(Stored data entries)

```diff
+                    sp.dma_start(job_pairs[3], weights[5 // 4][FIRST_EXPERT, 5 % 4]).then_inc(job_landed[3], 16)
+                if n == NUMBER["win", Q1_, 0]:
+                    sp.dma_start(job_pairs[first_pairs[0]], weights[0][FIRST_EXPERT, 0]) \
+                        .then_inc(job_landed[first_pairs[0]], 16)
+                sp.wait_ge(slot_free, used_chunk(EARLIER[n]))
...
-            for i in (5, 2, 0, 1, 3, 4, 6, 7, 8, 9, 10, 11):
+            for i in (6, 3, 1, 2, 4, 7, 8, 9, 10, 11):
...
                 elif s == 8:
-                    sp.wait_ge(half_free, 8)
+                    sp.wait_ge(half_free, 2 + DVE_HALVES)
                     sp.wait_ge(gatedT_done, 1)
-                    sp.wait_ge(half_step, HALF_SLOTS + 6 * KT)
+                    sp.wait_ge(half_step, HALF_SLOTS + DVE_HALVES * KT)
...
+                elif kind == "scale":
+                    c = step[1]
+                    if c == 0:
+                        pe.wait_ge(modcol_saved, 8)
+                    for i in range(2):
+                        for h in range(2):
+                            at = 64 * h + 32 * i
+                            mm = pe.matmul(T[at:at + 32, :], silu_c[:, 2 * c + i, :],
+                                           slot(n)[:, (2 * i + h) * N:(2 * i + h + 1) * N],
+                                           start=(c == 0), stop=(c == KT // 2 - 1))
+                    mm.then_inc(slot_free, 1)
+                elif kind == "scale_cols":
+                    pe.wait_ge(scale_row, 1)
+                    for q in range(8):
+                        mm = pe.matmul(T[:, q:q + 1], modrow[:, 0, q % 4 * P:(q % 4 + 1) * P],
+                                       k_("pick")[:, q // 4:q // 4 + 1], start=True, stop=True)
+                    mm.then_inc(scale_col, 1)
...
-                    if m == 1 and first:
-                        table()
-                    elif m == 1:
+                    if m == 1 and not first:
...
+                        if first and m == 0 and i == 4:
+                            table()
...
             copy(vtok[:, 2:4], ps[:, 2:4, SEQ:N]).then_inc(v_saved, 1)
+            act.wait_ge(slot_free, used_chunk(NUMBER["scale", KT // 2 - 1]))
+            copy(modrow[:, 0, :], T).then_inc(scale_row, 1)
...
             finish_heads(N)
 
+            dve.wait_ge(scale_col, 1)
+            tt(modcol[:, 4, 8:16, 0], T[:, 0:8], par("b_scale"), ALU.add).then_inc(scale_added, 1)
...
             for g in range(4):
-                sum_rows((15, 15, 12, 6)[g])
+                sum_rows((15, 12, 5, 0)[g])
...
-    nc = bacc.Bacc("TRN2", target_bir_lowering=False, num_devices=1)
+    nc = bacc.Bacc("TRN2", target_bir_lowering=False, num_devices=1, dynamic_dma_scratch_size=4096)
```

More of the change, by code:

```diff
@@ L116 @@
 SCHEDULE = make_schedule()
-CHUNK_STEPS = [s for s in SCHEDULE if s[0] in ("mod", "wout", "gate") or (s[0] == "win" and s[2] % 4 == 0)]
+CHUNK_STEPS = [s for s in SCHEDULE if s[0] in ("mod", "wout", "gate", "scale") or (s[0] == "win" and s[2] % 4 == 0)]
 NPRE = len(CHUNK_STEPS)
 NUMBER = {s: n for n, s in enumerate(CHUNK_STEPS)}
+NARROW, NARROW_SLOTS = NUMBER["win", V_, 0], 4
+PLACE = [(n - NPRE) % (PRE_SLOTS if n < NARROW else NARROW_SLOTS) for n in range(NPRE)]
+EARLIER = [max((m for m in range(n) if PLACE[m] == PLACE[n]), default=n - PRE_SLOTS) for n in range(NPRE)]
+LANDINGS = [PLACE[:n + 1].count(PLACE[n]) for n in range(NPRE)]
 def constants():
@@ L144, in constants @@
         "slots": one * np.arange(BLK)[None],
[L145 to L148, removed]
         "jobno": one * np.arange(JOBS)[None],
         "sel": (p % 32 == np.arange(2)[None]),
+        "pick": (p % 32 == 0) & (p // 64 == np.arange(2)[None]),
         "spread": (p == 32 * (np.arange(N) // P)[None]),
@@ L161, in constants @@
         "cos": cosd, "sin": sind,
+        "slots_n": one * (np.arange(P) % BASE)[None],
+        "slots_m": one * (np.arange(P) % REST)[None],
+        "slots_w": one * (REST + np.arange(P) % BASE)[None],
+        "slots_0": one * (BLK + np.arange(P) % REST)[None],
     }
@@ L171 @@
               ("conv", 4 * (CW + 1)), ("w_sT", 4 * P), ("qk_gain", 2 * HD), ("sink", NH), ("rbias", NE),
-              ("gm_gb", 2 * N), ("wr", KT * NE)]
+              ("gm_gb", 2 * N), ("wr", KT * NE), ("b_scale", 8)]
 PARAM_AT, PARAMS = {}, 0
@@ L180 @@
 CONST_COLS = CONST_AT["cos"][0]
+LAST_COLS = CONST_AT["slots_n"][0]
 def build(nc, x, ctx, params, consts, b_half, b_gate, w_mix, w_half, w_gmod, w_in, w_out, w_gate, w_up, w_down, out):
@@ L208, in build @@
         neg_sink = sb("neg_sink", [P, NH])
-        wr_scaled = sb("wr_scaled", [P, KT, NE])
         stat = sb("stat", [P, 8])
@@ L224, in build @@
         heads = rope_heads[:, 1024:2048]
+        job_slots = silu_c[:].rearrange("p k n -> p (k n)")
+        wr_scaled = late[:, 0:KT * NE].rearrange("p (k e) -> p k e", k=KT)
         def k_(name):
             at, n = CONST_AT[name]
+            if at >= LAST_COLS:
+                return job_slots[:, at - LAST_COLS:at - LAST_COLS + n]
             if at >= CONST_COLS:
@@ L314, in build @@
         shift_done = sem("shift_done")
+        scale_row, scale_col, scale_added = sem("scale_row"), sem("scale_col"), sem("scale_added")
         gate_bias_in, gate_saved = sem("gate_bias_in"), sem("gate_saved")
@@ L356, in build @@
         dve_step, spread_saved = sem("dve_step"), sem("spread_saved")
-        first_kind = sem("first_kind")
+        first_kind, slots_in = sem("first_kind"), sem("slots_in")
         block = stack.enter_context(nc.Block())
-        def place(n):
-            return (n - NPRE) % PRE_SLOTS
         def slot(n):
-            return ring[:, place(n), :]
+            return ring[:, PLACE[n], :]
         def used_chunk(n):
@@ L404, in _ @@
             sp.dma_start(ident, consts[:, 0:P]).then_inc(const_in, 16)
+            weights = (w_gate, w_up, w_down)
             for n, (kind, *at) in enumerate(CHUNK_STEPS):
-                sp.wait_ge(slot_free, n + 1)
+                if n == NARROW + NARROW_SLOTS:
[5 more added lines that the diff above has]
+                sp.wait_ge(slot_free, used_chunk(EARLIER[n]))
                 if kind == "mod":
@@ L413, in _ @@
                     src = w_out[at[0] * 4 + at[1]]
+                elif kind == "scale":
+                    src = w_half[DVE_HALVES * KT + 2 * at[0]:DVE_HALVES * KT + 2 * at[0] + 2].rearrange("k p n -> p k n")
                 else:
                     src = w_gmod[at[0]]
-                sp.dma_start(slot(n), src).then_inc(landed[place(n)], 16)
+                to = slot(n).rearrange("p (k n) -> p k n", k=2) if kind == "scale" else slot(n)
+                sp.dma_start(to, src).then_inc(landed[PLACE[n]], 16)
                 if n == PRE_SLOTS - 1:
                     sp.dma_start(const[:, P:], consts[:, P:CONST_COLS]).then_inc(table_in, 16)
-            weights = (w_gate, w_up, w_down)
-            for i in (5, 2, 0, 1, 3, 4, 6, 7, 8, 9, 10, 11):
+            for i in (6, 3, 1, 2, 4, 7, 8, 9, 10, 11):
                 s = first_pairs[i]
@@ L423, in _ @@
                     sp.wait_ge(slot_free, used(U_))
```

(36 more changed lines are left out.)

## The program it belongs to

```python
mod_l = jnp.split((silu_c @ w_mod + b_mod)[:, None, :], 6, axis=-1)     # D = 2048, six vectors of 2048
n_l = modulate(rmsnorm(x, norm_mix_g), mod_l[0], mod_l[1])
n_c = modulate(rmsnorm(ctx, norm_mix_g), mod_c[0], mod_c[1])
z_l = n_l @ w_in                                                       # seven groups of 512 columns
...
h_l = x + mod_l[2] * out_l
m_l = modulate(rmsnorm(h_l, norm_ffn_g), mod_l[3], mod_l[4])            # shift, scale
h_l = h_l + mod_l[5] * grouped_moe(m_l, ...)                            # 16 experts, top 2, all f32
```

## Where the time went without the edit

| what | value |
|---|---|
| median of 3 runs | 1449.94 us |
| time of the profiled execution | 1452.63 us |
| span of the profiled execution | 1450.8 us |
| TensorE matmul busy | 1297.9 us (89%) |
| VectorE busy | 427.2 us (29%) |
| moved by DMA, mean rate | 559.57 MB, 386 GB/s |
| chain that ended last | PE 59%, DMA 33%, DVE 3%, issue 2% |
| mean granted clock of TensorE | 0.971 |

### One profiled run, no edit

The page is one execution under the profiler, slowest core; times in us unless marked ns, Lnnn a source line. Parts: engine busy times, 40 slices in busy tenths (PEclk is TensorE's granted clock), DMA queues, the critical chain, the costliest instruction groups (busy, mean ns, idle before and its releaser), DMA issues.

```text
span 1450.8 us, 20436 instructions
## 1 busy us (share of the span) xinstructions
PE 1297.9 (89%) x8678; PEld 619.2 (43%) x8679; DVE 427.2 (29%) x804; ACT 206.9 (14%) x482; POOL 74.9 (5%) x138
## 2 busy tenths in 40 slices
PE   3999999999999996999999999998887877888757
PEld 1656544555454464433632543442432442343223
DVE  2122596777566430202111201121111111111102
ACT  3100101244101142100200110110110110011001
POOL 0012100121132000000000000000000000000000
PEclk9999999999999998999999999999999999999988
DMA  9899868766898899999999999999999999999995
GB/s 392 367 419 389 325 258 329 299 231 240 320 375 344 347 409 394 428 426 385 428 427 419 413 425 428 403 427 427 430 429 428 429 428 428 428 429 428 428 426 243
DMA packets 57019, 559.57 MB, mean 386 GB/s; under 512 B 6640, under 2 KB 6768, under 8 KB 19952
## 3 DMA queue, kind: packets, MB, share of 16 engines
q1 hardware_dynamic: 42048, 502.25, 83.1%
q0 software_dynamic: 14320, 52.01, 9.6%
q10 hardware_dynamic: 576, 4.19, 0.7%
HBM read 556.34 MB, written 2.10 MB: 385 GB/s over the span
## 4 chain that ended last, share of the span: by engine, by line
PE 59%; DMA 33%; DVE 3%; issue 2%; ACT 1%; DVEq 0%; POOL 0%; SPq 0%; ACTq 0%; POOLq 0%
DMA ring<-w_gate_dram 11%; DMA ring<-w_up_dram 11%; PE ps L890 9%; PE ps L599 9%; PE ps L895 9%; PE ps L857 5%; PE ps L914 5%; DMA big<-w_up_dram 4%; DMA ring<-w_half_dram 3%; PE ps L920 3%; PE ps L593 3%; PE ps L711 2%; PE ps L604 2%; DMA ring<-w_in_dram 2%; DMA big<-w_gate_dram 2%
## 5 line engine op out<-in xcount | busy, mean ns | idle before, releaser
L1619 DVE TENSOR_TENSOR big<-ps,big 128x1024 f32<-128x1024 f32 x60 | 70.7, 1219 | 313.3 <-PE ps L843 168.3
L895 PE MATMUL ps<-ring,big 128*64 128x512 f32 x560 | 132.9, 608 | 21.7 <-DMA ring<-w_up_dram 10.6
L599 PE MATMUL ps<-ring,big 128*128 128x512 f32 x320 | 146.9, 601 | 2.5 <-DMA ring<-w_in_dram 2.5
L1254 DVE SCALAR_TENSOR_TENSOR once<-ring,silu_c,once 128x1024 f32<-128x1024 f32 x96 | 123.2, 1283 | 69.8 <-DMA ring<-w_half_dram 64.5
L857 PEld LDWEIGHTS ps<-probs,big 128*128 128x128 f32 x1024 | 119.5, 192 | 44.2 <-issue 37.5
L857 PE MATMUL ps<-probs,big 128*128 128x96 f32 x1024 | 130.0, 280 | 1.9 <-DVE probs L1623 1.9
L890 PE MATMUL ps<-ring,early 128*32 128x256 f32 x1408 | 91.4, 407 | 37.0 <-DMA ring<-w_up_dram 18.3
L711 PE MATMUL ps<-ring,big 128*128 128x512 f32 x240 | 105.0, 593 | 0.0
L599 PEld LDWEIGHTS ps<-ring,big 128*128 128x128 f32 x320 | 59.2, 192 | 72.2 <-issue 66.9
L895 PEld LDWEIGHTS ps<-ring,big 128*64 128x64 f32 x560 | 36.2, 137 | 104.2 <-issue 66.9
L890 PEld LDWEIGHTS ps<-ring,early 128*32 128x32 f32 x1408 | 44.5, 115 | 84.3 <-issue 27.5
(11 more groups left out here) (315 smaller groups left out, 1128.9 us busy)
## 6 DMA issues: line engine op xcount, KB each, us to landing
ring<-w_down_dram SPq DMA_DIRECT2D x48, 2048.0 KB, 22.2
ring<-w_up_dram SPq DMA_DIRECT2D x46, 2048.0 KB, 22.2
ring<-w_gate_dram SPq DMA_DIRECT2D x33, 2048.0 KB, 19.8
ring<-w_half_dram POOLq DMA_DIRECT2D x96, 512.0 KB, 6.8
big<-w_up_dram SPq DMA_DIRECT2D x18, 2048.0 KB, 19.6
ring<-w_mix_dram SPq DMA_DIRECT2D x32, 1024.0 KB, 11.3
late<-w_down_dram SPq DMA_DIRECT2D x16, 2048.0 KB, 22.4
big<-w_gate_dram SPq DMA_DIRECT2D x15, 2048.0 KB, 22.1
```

■ **Aim of the task**
Your answer should be one number: the count of lines in the data above that include the word "enumerate".

■ **Written solution**
2